───── Supplied material ─────
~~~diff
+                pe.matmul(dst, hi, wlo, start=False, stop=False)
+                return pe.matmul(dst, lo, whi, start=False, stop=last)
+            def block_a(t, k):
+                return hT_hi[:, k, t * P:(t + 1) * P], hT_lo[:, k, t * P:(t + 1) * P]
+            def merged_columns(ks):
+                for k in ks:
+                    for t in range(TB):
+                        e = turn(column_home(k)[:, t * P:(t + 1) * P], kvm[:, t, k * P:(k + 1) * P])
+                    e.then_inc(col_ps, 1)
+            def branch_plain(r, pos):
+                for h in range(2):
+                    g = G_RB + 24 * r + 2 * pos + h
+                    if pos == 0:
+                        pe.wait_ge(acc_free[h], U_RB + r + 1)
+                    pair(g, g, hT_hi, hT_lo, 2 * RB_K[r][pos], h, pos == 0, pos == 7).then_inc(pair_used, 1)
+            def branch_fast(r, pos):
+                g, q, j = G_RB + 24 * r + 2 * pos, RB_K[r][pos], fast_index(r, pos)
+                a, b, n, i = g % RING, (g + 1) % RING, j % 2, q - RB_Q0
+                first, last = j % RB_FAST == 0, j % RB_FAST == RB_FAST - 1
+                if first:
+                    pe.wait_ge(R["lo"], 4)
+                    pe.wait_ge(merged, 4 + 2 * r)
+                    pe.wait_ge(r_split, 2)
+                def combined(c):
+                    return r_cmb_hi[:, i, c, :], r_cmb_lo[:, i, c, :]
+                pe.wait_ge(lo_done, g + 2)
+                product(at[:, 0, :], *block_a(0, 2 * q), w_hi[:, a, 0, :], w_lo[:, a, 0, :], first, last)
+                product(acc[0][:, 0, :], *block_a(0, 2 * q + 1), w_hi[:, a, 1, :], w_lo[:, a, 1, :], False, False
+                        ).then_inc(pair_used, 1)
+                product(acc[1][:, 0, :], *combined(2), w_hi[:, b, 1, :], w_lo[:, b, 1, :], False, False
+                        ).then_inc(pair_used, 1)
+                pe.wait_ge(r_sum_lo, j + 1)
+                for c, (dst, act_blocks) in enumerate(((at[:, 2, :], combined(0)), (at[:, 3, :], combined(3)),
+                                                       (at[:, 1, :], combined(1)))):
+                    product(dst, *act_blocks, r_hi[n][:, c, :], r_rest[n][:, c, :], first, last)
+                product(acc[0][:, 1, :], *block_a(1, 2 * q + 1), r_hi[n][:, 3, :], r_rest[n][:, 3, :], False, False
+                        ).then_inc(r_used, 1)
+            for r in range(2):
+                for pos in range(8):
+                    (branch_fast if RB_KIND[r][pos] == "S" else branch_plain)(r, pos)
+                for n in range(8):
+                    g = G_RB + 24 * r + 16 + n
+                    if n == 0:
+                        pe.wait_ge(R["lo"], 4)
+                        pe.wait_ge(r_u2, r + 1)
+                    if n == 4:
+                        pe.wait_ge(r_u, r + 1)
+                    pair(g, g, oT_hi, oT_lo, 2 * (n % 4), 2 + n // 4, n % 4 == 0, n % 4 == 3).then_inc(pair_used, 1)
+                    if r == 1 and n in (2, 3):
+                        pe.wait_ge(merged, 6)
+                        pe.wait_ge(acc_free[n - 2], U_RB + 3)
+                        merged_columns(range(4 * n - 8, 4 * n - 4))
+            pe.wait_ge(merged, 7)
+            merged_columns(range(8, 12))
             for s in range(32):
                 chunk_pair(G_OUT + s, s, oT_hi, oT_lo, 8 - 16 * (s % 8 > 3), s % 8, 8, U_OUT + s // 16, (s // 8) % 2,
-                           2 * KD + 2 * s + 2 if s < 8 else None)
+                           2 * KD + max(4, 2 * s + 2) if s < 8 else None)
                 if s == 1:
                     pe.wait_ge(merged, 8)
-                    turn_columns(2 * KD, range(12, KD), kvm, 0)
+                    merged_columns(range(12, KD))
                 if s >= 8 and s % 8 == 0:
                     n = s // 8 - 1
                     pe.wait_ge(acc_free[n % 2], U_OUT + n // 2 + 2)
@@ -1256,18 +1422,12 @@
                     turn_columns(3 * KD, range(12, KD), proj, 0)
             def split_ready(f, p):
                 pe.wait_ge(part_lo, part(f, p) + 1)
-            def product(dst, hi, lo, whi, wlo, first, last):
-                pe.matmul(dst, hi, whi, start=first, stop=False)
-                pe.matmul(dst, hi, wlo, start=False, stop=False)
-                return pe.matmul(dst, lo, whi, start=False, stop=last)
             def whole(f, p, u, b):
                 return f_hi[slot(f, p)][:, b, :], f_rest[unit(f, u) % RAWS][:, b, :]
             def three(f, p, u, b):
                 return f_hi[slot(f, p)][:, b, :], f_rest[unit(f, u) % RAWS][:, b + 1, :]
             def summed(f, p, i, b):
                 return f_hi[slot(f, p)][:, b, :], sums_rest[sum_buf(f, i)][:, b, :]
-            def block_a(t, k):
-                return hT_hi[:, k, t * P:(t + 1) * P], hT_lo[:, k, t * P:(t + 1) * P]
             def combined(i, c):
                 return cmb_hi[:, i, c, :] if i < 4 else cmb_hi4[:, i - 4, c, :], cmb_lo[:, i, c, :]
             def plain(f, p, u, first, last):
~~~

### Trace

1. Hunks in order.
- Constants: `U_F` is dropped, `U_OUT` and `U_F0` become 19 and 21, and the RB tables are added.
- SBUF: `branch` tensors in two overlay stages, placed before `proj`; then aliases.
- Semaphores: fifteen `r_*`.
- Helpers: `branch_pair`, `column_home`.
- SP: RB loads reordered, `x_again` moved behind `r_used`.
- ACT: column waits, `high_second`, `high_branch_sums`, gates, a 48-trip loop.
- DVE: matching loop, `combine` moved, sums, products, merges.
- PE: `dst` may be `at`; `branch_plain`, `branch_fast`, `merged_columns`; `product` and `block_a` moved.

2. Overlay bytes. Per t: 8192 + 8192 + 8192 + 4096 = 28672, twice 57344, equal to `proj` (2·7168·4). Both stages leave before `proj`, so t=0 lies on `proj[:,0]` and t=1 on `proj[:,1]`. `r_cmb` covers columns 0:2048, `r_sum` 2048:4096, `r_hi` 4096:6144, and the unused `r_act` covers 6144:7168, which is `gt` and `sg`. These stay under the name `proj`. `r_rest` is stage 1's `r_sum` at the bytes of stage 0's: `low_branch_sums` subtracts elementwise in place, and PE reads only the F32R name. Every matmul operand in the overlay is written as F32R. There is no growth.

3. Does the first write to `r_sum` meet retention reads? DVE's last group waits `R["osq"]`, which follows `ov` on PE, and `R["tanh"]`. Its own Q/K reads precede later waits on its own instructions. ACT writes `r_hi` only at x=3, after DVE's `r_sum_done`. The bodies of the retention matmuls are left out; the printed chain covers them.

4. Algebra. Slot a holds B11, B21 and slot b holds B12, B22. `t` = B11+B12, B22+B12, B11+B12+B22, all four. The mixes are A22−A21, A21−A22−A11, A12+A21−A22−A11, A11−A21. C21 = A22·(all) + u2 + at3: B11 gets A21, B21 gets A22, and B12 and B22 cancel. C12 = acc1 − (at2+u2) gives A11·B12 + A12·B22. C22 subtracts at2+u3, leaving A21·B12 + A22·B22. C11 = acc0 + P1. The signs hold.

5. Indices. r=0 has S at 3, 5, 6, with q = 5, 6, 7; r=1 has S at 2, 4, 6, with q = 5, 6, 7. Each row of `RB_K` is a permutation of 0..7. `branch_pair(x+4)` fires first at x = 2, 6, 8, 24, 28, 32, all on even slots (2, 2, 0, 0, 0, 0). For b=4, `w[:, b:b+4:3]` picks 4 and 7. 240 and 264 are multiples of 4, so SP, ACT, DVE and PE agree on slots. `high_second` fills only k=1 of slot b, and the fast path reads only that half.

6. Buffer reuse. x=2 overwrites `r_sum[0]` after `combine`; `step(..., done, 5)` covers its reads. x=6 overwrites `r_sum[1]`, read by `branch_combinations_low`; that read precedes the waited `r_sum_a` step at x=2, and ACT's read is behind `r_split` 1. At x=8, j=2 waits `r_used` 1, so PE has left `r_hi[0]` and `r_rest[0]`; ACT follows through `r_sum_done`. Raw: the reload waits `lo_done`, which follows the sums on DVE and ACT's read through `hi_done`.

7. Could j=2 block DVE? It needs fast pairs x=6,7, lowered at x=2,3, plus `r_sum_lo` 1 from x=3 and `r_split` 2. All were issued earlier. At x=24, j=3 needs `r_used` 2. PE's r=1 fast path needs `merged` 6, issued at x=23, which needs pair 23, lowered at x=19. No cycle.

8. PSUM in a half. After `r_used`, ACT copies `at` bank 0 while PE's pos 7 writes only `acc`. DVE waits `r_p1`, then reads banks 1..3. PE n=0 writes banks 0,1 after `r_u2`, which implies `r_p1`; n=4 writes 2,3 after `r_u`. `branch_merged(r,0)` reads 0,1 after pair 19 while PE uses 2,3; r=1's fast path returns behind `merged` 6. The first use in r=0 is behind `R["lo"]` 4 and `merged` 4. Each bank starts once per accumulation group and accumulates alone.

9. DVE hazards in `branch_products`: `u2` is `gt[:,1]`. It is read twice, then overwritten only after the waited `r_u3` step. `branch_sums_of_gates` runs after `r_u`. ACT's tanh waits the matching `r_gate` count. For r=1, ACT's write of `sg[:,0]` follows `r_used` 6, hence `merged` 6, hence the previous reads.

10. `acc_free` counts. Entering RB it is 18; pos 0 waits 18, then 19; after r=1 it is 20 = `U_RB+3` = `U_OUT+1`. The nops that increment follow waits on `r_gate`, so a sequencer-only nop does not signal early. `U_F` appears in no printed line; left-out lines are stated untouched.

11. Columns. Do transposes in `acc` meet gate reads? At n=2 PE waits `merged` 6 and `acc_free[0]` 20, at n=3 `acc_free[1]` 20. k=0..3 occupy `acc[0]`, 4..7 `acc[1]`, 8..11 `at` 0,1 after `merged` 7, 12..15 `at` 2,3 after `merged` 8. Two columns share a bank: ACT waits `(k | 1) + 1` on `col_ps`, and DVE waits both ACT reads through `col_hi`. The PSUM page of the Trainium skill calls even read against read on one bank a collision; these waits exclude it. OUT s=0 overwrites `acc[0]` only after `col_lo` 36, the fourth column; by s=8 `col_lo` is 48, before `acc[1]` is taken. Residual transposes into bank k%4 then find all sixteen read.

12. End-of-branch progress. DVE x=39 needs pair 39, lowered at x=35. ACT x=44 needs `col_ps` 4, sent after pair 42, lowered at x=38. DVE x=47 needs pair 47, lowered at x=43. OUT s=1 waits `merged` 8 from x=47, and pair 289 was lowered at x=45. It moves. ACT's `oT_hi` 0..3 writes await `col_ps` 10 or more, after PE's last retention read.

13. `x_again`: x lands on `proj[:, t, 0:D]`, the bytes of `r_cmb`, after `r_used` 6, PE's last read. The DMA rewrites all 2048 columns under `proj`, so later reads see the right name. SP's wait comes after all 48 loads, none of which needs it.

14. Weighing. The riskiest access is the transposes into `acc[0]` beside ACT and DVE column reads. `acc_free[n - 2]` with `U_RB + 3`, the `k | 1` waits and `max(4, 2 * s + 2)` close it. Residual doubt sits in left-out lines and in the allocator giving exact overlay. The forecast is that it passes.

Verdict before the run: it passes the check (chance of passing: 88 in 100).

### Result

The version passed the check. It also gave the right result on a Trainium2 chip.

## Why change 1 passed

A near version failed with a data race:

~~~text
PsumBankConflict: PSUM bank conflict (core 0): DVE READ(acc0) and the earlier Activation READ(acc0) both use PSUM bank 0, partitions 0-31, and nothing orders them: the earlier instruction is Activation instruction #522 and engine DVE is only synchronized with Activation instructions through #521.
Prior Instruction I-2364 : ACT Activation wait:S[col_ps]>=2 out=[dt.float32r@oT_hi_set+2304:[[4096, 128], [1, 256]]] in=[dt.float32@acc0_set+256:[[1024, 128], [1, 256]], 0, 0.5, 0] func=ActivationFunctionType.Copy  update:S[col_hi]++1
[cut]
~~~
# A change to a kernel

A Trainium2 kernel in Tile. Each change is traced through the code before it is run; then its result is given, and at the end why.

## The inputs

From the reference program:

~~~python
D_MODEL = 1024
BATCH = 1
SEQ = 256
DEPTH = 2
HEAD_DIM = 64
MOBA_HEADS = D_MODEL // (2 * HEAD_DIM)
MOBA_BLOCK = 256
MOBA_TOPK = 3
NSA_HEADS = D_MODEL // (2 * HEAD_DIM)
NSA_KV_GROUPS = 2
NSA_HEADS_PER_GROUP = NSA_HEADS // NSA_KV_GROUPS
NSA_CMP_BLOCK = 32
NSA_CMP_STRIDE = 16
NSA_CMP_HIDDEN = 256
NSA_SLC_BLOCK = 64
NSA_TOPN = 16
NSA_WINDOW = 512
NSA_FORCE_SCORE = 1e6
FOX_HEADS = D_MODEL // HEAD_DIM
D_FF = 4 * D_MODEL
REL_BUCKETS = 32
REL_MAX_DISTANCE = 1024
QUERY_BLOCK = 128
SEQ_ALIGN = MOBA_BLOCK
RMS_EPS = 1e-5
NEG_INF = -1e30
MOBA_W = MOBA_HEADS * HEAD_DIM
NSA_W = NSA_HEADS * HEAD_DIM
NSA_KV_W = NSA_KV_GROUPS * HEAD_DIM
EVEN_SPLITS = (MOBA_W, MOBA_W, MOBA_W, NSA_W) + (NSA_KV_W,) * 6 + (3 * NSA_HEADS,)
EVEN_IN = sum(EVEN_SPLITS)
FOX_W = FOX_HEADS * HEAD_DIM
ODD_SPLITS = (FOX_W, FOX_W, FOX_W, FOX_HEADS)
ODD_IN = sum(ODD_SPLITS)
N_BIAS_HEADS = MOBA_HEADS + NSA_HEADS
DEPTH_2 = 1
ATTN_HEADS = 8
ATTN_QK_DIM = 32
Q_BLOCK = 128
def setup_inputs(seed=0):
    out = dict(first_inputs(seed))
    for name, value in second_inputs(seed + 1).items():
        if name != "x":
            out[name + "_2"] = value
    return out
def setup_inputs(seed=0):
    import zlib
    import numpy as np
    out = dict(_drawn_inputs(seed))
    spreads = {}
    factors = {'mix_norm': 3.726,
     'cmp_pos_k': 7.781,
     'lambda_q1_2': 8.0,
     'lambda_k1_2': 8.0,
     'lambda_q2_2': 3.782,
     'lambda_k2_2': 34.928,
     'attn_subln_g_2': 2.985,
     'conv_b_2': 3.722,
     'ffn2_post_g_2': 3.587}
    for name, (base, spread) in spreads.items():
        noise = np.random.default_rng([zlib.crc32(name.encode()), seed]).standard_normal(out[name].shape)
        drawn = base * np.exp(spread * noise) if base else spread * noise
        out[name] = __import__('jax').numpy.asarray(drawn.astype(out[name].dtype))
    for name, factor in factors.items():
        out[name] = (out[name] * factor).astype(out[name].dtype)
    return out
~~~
─────
### [Task directions]
Scan the records above for the string "path", then copy each line where it turns up.

### [Answer to the problem]
5. Indices. r=0 has S at 3, 5, 6, with q = 5, 6, 7; r=1 has S at 2, 4, 6, with q = 5, 6, 7. Each row of `RB_K` is a permutation of 0..7. `branch_pair(x+4)` fires first at x = 2, 6, 8, 24, 28, 32, all on even slots (2, 2, 0, 0, 0, 0). For b=4, `w[:, b:b+4:3]` picks 4 and 7. 240 and 264 are multiples of 4, so SP, ACT, DVE and PE agree on slots. `high_second` fills only k=1 of slot b, and the fast path reads only that half.
7. Could j=2 block DVE? It needs fast pairs x=6,7, lowered at x=2,3, plus `r_sum_lo` 1 from x=3 and `r_split` 2. All were issued earlier. At x=24, j=3 needs `r_used` 2. PE's r=1 fast path needs `merged` 6, issued at x=23, which needs pair 23, lowered at x=19. No cycle.
8. PSUM in a half. After `r_used`, ACT copies `at` bank 0 while PE's pos 7 writes only `acc`. DVE waits `r_p1`, then reads banks 1..3. PE n=0 writes banks 0,1 after `r_u2`, which implies `r_p1`; n=4 writes 2,3 after `r_u`. `branch_merged(r,0)` reads 0,1 after pair 19 while PE uses 2,3; r=1's fast path returns behind `merged` 6. The first use in r=0 is behind `R["lo"]` 4 and `merged` 4. Each bank starts once per accumulation group and accumulates alone.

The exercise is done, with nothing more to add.